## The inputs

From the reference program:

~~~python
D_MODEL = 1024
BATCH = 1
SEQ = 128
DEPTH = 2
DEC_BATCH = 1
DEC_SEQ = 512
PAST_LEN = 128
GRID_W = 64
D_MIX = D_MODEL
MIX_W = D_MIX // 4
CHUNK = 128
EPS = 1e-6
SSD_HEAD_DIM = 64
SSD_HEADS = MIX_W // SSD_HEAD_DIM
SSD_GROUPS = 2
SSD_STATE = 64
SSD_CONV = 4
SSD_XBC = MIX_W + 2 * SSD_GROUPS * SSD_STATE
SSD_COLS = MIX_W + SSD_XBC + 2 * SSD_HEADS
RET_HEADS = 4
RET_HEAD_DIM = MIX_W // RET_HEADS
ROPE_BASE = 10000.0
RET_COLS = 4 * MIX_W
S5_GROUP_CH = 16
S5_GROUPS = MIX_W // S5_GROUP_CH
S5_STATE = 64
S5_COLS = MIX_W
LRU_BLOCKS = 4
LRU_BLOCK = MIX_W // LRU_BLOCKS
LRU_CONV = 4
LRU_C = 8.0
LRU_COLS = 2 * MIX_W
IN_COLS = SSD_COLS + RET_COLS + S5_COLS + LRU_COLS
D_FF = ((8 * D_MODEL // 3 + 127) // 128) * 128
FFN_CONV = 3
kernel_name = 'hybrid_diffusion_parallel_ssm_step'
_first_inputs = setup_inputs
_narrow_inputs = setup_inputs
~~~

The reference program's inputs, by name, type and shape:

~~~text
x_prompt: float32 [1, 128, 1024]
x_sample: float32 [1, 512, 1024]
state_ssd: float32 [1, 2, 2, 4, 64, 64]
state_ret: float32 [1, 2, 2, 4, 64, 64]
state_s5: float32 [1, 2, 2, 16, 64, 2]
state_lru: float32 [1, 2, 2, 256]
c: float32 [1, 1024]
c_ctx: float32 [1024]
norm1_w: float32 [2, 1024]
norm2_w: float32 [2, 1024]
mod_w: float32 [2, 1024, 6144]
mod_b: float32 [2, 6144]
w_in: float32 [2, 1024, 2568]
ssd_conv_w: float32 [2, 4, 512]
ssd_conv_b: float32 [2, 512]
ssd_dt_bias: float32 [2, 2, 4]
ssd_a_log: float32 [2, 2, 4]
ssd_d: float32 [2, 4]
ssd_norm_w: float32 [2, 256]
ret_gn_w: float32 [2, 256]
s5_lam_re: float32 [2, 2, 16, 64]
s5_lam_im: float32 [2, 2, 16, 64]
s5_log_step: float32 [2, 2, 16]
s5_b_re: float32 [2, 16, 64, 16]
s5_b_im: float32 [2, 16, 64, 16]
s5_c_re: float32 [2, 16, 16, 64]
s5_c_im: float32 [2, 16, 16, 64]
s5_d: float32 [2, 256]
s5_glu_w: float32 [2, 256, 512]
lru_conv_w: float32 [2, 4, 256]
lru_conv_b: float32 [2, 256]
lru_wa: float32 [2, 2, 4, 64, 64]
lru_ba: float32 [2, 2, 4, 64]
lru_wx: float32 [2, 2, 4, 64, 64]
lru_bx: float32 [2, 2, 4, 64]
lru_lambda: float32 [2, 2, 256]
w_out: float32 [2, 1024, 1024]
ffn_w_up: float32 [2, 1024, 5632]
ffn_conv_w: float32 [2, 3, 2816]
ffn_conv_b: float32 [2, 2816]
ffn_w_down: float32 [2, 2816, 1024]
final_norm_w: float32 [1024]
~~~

**PROBLEM STATEMENT**
Reproduce the data exactly. Keep every line intact.

**RESPONSE FOR THIS EXERCISE**
## The inputs

From the reference program:

~~~python
D_MODEL = 1024
BATCH = 1
SEQ = 128
DEPTH = 2
DEC_BATCH = 1
DEC_SEQ = 512
PAST_LEN = 128
GRID_W = 64
D_MIX = D_MODEL
MIX_W = D_MIX // 4
CHUNK = 128
EPS = 1e-6
SSD_HEAD_DIM = 64
SSD_HEADS = MIX_W // SSD_HEAD_DIM
SSD_GROUPS = 2
SSD_STATE = 64
SSD_CONV = 4
SSD_XBC = MIX_W + 2 * SSD_GROUPS * SSD_STATE
SSD_COLS = MIX_W + SSD_XBC + 2 * SSD_HEADS
RET_HEADS = 4
RET_HEAD_DIM = MIX_W // RET_HEADS
ROPE_BASE = 10000.0
RET_COLS = 4 * MIX_W
S5_GROUP_CH = 16
S5_GROUPS = MIX_W // S5_GROUP_CH
S5_STATE = 64
S5_COLS = MIX_W
LRU_BLOCKS = 4
LRU_BLOCK = MIX_W // LRU_BLOCKS
LRU_CONV = 4
LRU_C = 8.0
LRU_COLS = 2 * MIX_W
IN_COLS = SSD_COLS + RET_COLS + S5_COLS + LRU_COLS
D_FF = ((8 * D_MODEL // 3 + 127) // 128) * 128
FFN_CONV = 3
kernel_name = 'hybrid_diffusion_parallel_ssm_step'
_first_inputs = setup_inputs
_narrow_inputs = setup_inputs
~~~

The reference program's inputs, by name, type and shape:

~~~text
x_prompt: float32 [1, 128, 1024]
x_sample: float32 [1, 512, 1024]
state_ssd: float32 [1, 2, 2, 4, 64, 64]
state_ret: float32 [1, 2, 2, 4, 64, 64]
state_s5: float32 [1, 2, 2, 16, 64, 2]
state_lru: float32 [1, 2, 2, 256]
c: float32 [1, 1024]
c_ctx: float32 [1024]
norm1_w: float32 [2, 1024]
norm2_w: float32 [2, 1024]
mod_w: float32 [2, 1024, 6144]
mod_b: float32 [2, 6144]
w_in: float32 [2, 1024, 2568]
ssd_conv_w: float32 [2, 4, 512]
ssd_conv_b: float32 [2, 512]
ssd_dt_bias: float32 [2, 2, 4]
ssd_a_log: float32 [2, 2, 4]
ssd_d: float32 [2, 4]
ssd_norm_w: float32 [2, 256]
ret_gn_w: float32 [2, 256]
s5_lam_re: float32 [2, 2, 16, 64]
s5_lam_im: float32 [2, 2, 16, 64]
s5_log_step: float32 [2, 2, 16]
s5_b_re: float32 [2, 16, 64, 16]
s5_b_im: float32 [2, 16, 64, 16]
s5_c_re: float32 [2, 16, 16, 64]
s5_c_im: float32 [2, 16, 16, 64]
s5_d: float32 [2, 256]
s5_glu_w: float32 [2, 256, 512]
lru_conv_w: float32 [2, 4, 256]
lru_conv_b: float32 [2, 256]
lru_wa: float32 [2, 2, 4, 64, 64]
lru_ba: float32 [2, 2, 4, 64]
lru_wx: float32 [2, 2, 4, 64, 64]
lru_bx: float32 [2, 2, 4, 64]
lru_lambda: float32 [2, 2, 256]
w_out: float32 [2, 1024, 1024]
ffn_w_up: float32 [2, 1024, 5632]
ffn_conv_w: float32 [2, 3, 2816]
ffn_conv_b: float32 [2, 2816]
ffn_w_down: float32 [2, 2816, 1024]
final_norm_w: float32 [1024]
~~~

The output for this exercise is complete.